EXTRACTED INFORMATION:
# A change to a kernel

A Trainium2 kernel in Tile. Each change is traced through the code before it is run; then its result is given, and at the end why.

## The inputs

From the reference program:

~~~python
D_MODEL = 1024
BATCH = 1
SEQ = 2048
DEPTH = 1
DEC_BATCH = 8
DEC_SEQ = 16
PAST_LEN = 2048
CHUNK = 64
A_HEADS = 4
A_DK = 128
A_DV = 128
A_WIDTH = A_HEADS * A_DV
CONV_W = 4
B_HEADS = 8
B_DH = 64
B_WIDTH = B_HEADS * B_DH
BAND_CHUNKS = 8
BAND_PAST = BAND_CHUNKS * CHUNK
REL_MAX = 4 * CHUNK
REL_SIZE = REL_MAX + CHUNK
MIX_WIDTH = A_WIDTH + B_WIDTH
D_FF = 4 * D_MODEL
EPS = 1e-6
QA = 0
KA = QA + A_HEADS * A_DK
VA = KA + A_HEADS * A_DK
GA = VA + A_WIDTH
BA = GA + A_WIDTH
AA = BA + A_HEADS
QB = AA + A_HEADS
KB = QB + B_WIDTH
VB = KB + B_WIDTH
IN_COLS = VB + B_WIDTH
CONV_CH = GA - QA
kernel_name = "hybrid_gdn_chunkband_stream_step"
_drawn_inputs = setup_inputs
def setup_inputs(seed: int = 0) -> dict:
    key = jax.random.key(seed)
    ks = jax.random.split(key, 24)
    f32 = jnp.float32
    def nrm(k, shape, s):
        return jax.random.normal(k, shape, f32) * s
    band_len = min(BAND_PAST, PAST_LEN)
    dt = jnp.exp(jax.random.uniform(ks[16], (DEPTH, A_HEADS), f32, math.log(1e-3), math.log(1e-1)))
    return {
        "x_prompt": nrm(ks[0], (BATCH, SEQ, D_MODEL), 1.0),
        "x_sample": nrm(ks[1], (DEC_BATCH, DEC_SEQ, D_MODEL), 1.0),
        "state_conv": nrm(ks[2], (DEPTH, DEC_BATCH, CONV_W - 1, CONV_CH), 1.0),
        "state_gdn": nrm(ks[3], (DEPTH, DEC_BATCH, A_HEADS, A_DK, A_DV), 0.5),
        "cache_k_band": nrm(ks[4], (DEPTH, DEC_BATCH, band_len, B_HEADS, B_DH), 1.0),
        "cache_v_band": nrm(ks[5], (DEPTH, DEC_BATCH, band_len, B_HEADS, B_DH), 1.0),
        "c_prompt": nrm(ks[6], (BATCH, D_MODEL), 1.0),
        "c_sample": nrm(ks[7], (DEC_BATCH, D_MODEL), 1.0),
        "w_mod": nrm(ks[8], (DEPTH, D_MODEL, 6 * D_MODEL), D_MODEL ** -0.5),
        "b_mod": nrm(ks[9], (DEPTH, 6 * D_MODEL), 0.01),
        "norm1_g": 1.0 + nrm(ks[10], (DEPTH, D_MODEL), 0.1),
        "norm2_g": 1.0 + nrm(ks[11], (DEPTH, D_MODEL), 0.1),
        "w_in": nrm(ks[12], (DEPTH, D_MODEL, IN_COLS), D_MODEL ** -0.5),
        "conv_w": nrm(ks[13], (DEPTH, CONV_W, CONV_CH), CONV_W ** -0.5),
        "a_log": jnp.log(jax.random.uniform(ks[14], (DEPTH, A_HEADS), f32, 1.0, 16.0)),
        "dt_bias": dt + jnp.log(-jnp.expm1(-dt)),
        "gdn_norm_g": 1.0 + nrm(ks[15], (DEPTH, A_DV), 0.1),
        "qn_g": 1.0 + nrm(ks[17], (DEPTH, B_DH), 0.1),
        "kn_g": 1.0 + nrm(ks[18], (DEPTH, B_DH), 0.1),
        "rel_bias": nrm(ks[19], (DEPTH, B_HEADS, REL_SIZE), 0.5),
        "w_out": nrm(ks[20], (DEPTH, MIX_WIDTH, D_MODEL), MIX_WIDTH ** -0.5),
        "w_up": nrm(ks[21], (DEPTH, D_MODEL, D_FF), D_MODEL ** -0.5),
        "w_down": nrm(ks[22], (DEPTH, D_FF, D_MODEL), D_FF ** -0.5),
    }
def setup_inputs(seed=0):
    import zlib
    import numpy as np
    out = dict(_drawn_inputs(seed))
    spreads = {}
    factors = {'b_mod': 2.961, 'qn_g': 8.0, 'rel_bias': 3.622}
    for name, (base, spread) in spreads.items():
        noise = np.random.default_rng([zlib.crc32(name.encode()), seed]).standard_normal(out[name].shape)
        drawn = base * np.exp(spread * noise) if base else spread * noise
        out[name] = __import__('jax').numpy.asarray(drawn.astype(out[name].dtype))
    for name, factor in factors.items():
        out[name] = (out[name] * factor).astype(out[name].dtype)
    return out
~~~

WHAT THE TASK ASKS:
Give every line of the material again, exactly as it reads.

TASK OUTPUT:
# A change to a kernel

A Trainium2 kernel in Tile. Each change is traced through the code before it is run; then its result is given, and at the end why.

## The inputs

From the reference program:

~~~python
D_MODEL = 1024
BATCH = 1
SEQ = 2048
DEPTH = 1
DEC_BATCH = 8
DEC_SEQ = 16
PAST_LEN = 2048
CHUNK = 64
A_HEADS = 4
A_DK = 128
A_DV = 128
A_WIDTH = A_HEADS * A_DV
CONV_W = 4
B_HEADS = 8
B_DH = 64
B_WIDTH = B_HEADS * B_DH
BAND_CHUNKS = 8
BAND_PAST = BAND_CHUNKS * CHUNK
REL_MAX = 4 * CHUNK
REL_SIZE = REL_MAX + CHUNK
MIX_WIDTH = A_WIDTH + B_WIDTH
D_FF = 4 * D_MODEL
EPS = 1e-6
QA = 0
KA = QA + A_HEADS * A_DK
VA = KA + A_HEADS * A_DK
GA = VA + A_WIDTH
BA = GA + A_WIDTH
AA = BA + A_HEADS
QB = AA + A_HEADS
KB = QB + B_WIDTH
VB = KB + B_WIDTH
IN_COLS = VB + B_WIDTH
CONV_CH = GA - QA
kernel_name = "hybrid_gdn_chunkband_stream_step"
_drawn_inputs = setup_inputs
def setup_inputs(seed: int = 0) -> dict:
    key = jax.random.key(seed)
    ks = jax.random.split(key, 24)
    f32 = jnp.float32
    def nrm(k, shape, s):
        return jax.random.normal(k, shape, f32) * s
    band_len = min(BAND_PAST, PAST_LEN)
    dt = jnp.exp(jax.random.uniform(ks[16], (DEPTH, A_HEADS), f32, math.log(1e-3), math.log(1e-1)))
    return {
        "x_prompt": nrm(ks[0], (BATCH, SEQ, D_MODEL), 1.0),
        "x_sample": nrm(ks[1], (DEC_BATCH, DEC_SEQ, D_MODEL), 1.0),
        "state_conv": nrm(ks[2], (DEPTH, DEC_BATCH, CONV_W - 1, CONV_CH), 1.0),
        "state_gdn": nrm(ks[3], (DEPTH, DEC_BATCH, A_HEADS, A_DK, A_DV), 0.5),
        "cache_k_band": nrm(ks[4], (DEPTH, DEC_BATCH, band_len, B_HEADS, B_DH), 1.0),
        "cache_v_band": nrm(ks[5], (DEPTH, DEC_BATCH, band_len, B_HEADS, B_DH), 1.0),
        "c_prompt": nrm(ks[6], (BATCH, D_MODEL), 1.0),
        "c_sample": nrm(ks[7], (DEC_BATCH, D_MODEL), 1.0),
        "w_mod": nrm(ks[8], (DEPTH, D_MODEL, 6 * D_MODEL), D_MODEL ** -0.5),
        "b_mod": nrm(ks[9], (DEPTH, 6 * D_MODEL), 0.01),
        "norm1_g": 1.0 + nrm(ks[10], (DEPTH, D_MODEL), 0.1),
        "norm2_g": 1.0 + nrm(ks[11], (DEPTH, D_MODEL), 0.1),
        "w_in": nrm(ks[12], (DEPTH, D_MODEL, IN_COLS), D_MODEL ** -0.5),
        "conv_w": nrm(ks[13], (DEPTH, CONV_W, CONV_CH), CONV_W ** -0.5),
        "a_log": jnp.log(jax.random.uniform(ks[14], (DEPTH, A_HEADS), f32, 1.0, 16.0)),
        "dt_bias": dt + jnp.log(-jnp.expm1(-dt)),
        "gdn_norm_g": 1.0 + nrm(ks[15], (DEPTH, A_DV), 0.1),
        "qn_g": 1.0 + nrm(ks[17], (DEPTH, B_DH), 0.1),
        "kn_g": 1.0 + nrm(ks[18], (DEPTH, B_DH), 0.1),
        "rel_bias": nrm(ks[19], (DEPTH, B_HEADS, REL_SIZE), 0.5),
        "w_out": nrm(ks[20], (DEPTH, MIX_WIDTH, D_MODEL), MIX_WIDTH ** -0.5),
        "w_up": nrm(ks[21], (DEPTH, D_MODEL, D_FF), D_MODEL ** -0.5),
        "w_down": nrm(ks[22], (DEPTH, D_FF, D_MODEL), D_FF ** -0.5),
    }
def setup_inputs(seed=0):
    import zlib
    import numpy as np
    out = dict(_drawn_inputs(seed))
    spreads = {}
    factors = {'b_mod': 2.961, 'qn_g': 8.0, 'rel_bias': 3.622}
    for name, (base, spread) in spreads.items():
        noise = np.random.default_rng([zlib.crc32(name.encode()), seed]).standard_normal(out[name].shape)
        drawn = base * np.exp(spread * noise) if base else spread * noise
        out[name] = __import__('jax').numpy.asarray(drawn.astype(out[name].dtype))
    for name, factor in factors.items():
        out[name] = (out[name] * factor).astype(out[name].dtype)
    return out
~~~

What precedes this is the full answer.